• [What you need to do]: The answer required is how many lines of the following entries contain the word "buffers", with no other words.

[Stored data]

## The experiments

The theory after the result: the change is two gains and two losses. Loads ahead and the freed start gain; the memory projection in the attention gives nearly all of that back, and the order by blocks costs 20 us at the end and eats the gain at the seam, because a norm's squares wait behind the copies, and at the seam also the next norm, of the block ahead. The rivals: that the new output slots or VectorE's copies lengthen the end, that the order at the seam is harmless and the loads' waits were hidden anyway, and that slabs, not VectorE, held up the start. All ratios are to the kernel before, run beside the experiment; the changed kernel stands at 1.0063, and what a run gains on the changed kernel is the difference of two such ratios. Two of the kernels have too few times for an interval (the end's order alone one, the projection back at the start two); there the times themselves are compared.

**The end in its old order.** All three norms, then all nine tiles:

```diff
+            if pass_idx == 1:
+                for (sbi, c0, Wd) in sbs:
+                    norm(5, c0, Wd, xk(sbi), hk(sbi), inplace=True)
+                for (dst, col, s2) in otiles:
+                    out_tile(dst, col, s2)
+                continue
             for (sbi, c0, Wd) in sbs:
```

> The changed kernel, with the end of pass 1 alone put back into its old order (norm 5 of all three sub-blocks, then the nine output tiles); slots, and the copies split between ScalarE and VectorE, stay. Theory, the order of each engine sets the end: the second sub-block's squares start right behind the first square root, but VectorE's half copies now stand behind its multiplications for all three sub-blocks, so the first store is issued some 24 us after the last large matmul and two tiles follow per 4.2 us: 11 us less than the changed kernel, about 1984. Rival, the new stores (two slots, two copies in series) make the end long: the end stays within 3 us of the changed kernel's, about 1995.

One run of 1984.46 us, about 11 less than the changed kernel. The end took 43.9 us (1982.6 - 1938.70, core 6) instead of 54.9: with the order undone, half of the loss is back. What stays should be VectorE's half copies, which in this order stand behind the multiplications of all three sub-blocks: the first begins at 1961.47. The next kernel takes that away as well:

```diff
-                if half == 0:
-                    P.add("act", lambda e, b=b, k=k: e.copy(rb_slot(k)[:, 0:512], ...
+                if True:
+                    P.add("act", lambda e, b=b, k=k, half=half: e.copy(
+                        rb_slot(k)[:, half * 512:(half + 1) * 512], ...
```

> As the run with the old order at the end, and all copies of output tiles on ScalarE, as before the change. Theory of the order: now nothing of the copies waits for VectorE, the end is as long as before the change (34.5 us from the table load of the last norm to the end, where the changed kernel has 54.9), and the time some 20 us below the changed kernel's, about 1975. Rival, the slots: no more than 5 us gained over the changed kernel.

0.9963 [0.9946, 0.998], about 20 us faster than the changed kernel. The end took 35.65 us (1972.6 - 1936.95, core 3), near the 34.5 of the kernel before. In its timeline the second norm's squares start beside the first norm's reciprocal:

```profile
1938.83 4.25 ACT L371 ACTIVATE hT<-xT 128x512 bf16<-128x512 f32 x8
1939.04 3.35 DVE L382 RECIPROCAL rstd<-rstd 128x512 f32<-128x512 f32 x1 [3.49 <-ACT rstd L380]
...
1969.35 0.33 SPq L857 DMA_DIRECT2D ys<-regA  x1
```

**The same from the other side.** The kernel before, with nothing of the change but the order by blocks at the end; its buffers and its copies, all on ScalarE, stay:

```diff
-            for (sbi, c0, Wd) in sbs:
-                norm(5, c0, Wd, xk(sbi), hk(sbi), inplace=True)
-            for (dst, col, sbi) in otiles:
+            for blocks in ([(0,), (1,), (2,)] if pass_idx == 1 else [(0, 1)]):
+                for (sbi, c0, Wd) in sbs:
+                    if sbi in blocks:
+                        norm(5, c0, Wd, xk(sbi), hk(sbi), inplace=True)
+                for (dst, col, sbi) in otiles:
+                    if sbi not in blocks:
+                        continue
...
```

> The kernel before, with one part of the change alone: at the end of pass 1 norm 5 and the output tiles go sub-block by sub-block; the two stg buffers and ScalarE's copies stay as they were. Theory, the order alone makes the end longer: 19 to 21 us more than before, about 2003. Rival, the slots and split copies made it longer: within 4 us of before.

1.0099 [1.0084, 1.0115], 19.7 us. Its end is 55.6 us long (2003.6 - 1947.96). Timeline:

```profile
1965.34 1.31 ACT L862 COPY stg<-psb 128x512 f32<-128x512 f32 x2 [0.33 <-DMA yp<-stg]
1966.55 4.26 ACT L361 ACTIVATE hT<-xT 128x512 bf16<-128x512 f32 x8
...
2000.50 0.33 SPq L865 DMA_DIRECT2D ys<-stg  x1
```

[/Stored data]

• [Solution for this problem]: 2